[GIVEN DATA Boundary: Start]

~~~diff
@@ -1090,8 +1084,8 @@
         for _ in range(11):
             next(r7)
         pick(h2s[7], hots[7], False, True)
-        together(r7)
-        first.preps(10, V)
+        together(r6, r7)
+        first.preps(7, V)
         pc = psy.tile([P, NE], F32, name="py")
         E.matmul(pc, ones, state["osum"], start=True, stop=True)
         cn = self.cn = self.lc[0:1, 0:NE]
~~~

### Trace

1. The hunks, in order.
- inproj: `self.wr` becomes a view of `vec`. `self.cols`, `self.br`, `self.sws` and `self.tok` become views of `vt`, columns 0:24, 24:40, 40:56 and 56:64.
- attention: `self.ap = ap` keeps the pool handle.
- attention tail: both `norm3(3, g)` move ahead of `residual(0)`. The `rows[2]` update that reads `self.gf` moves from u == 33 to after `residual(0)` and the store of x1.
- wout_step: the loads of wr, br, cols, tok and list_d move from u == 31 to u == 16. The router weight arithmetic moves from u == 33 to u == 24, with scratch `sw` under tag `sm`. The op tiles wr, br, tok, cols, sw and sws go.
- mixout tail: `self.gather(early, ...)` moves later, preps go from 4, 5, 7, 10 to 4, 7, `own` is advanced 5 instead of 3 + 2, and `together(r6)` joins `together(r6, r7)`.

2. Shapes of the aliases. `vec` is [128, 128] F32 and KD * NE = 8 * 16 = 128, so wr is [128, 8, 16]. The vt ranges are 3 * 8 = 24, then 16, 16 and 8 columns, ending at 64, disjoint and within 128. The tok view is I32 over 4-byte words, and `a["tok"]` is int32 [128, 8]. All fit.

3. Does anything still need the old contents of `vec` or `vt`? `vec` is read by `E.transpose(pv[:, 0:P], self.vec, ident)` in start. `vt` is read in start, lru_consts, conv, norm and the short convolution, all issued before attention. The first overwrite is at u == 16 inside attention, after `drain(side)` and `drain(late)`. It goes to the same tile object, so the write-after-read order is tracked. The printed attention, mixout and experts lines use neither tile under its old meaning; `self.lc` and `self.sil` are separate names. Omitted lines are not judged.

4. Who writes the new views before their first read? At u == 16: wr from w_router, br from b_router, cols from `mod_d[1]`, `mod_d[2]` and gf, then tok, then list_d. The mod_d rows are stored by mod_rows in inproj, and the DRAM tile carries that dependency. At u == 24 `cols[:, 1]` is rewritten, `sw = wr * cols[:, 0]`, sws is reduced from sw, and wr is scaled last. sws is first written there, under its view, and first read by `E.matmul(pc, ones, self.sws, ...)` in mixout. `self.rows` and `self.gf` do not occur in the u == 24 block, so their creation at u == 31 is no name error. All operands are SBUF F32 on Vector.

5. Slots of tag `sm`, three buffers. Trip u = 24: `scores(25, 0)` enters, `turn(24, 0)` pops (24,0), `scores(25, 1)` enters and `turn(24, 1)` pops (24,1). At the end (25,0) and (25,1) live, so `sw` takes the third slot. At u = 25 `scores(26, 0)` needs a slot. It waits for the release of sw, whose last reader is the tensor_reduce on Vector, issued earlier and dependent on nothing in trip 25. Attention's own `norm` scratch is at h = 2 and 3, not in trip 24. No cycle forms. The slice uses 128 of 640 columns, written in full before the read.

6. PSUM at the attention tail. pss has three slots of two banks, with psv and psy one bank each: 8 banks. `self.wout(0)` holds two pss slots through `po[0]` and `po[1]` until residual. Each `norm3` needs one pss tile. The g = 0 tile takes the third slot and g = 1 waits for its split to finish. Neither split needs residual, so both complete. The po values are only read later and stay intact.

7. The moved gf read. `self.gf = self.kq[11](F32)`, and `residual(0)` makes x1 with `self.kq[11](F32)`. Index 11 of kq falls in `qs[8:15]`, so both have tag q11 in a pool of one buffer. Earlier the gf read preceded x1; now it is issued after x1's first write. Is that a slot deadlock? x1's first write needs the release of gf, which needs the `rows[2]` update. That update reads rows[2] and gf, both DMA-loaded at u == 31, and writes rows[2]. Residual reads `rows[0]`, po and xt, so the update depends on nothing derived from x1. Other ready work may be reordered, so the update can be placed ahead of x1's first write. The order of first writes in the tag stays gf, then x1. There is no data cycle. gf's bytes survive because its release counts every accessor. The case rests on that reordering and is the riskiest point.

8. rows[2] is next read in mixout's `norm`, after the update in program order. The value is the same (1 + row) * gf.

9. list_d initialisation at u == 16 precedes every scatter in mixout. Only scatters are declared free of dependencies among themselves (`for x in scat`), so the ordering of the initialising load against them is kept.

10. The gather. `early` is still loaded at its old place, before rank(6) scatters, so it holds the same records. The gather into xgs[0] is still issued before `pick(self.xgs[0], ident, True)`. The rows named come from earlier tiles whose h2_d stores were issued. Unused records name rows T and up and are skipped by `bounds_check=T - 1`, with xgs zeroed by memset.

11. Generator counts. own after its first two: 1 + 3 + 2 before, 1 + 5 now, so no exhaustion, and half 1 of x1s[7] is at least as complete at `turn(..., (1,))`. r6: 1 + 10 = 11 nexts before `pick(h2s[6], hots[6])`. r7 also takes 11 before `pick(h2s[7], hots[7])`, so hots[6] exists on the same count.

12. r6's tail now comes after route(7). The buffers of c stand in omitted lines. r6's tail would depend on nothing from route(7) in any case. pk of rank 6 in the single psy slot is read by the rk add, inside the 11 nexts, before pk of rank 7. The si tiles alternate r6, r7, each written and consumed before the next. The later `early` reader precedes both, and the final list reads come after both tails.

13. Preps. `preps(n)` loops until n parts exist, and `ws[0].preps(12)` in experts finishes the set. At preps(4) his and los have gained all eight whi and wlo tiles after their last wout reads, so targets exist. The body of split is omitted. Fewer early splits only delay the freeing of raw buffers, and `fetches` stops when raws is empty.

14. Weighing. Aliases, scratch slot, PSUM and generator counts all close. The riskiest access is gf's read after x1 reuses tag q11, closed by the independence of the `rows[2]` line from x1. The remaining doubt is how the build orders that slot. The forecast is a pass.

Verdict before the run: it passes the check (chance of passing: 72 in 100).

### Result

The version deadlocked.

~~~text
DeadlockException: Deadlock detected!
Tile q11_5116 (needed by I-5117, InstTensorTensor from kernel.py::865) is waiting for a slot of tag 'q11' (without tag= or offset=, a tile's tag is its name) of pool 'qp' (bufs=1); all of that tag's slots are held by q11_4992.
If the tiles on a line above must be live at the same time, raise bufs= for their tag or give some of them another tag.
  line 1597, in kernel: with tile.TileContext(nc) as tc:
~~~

[GIVEN DATA Boundary: End]

▶ _YOUR INSTRUCTIONS_
The records above are to be copied out exactly, line for line.

▶ _ANSWER TO THE PROBLEM_
~~~diff
@@ -1090,8 +1084,8 @@
         for _ in range(11):
             next(r7)
         pick(h2s[7], hots[7], False, True)
-        together(r7)
-        first.preps(10, V)
+        together(r6, r7)
+        first.preps(7, V)
         pc = psy.tile([P, NE], F32, name="py")
         E.matmul(pc, ones, state["osum"], start=True, stop=True)
         cn = self.cn = self.lc[0:1, 0:NE]
~~~

### Trace

1. The hunks, in order.
- inproj: `self.wr` becomes a view of `vec`. `self.cols`, `self.br`, `self.sws` and `self.tok` become views of `vt`, columns 0:24, 24:40, 40:56 and 56:64.
- attention: `self.ap = ap` keeps the pool handle.
- attention tail: both `norm3(3, g)` move ahead of `residual(0)`. The `rows[2]` update that reads `self.gf` moves from u == 33 to after `residual(0)` and the store of x1.
- wout_step: the loads of wr, br, cols, tok and list_d move from u == 31 to u == 16. The router weight arithmetic moves from u == 33 to u == 24, with scratch `sw` under tag `sm`. The op tiles wr, br, tok, cols, sw and sws go.
- mixout tail: `self.gather(early, ...)` moves later, preps go from 4, 5, 7, 10 to 4, 7, `own` is advanced 5 instead of 3 + 2, and `together(r6)` joins `together(r6, r7)`.

2. Shapes of the aliases. `vec` is [128, 128] F32 and KD * NE = 8 * 16 = 128, so wr is [128, 8, 16]. The vt ranges are 3 * 8 = 24, then 16, 16 and 8 columns, ending at 64, disjoint and within 128. The tok view is I32 over 4-byte words, and `a["tok"]` is int32 [128, 8]. All fit.

3. Does anything still need the old contents of `vec` or `vt`? `vec` is read by `E.transpose(pv[:, 0:P], self.vec, ident)` in start. `vt` is read in start, lru_consts, conv, norm and the short convolution, all issued before attention. The first overwrite is at u == 16 inside attention, after `drain(side)` and `drain(late)`. It goes to the same tile object, so the write-after-read order is tracked. The printed attention, mixout and experts lines use neither tile under its old meaning; `self.lc` and `self.sil` are separate names. Omitted lines are not judged.

4. Who writes the new views before their first read? At u == 16: wr from w_router, br from b_router, cols from `mod_d[1]`, `mod_d[2]` and gf, then tok, then list_d. The mod_d rows are stored by mod_rows in inproj, and the DRAM tile carries that dependency. At u == 24 `cols[:, 1]` is rewritten, `sw = wr * cols[:, 0]`, sws is reduced from sw, and wr is scaled last. sws is first written there, under its view, and first read by `E.matmul(pc, ones, self.sws, ...)` in mixout. `self.rows` and `self.gf` do not occur in the u == 24 block, so their creation at u == 31 is no name error. All operands are SBUF F32 on Vector.

5. Slots of tag `sm`, three buffers. Trip u = 24: `scores(25, 0)` enters, `turn(24, 0)` pops (24,0), `scores(25, 1)` enters and `turn(24, 1)` pops (24,1). At the end (25,0) and (25,1) live, so `sw` takes the third slot. At u = 25 `scores(26, 0)` needs a slot. It waits for the release of sw, whose last reader is the tensor_reduce on Vector, issued earlier and dependent on nothing in trip 25. Attention's own `norm` scratch is at h = 2 and 3, not in trip 24. No cycle forms. The slice uses 128 of 640 columns, written in full before the read.

6. PSUM at the attention tail. pss has three slots of two banks, with psv and psy one bank each: 8 banks. `self.wout(0)` holds two pss slots through `po[0]` and `po[1]` until residual. Each `norm3` needs one pss tile. The g = 0 tile takes the third slot and g = 1 waits for its split to finish. Neither split needs residual, so both complete. The po values are only read later and stay intact.

7. The moved gf read. `self.gf = self.kq[11](F32)`, and `residual(0)` makes x1 with `self.kq[11](F32)`. Index 11 of kq falls in `qs[8:15]`, so both have tag q11 in a pool of one buffer. Earlier the gf read preceded x1; now it is issued after x1's first write. Is that a slot deadlock? x1's first write needs the release of gf, which needs the `rows[2]` update. That update reads rows[2] and gf, both DMA-loaded at u == 31, and writes rows[2]. Residual reads `rows[0]`, po and xt, so the update depends on nothing derived from x1. Other ready work may be reordered, so the update can be placed ahead of x1's first write. The order of first writes in the tag stays gf, then x1. There is no data cycle. gf's bytes survive because its release counts every accessor. The case rests on that reordering and is the riskiest point.

8. rows[2] is next read in mixout's `norm`, after the update in program order. The value is the same (1 + row) * gf.

9. list_d initialisation at u == 16 precedes every scatter in mixout. Only scatters are declared free of dependencies among themselves (`for x in scat`), so the ordering of the initialising load against them is kept.

10. The gather. `early` is still loaded at its old place, before rank(6) scatters, so it holds the same records. The gather into xgs[0] is still issued before `pick(self.xgs[0], ident, True)`. The rows named come from earlier tiles whose h2_d stores were issued. Unused records name rows T and up and are skipped by `bounds_check=T - 1`, with xgs zeroed by memset.

11. Generator counts. own after its first two: 1 + 3 + 2 before, 1 + 5 now, so no exhaustion, and half 1 of x1s[7] is at least as complete at `turn(..., (1,))`. r6: 1 + 10 = 11 nexts before `pick(h2s[6], hots[6])`. r7 also takes 11 before `pick(h2s[7], hots[7])`, so hots[6] exists on the same count.

12. r6's tail now comes after route(7). The buffers of c stand in omitted lines. r6's tail would depend on nothing from route(7) in any case. pk of rank 6 in the single psy slot is read by the rk add, inside the 11 nexts, before pk of rank 7. The si tiles alternate r6, r7, each written and consumed before the next. The later `early` reader precedes both, and the final list reads come after both tails.

13. Preps. `preps(n)` loops until n parts exist, and `ws[0].preps(12)` in experts finishes the set. At preps(4) his and los have gained all eight whi and wlo tiles after their last wout reads, so targets exist. The body of split is omitted. Fewer early splits only delay the freeing of raw buffers, and `fetches` stops when raws is empty.

14. Weighing. Aliases, scratch slot, PSUM and generator counts all close. The riskiest access is gf's read after x1 reuses tag q11, closed by the independence of the `rows[2]` line from x1. The remaining doubt is how the build orders that slot. The forecast is a pass.

Verdict before the run: it passes the check (chance of passing: 72 in 100).

### Result

The version deadlocked.

~~~text
DeadlockException: Deadlock detected!
Tile q11_5116 (needed by I-5117, InstTensorTensor from kernel.py::865) is waiting for a slot of tag 'q11' (without tag= or offset=, a tile's tag is its name) of pool 'qp' (bufs=1); all of that tag's slots are held by q11_4992.
If the tiles on a line above must be live at the same time, raise bufs= for their tag or give some of them another tag.
  line 1597, in kernel: with tile.TileContext(nc) as tc:
~~~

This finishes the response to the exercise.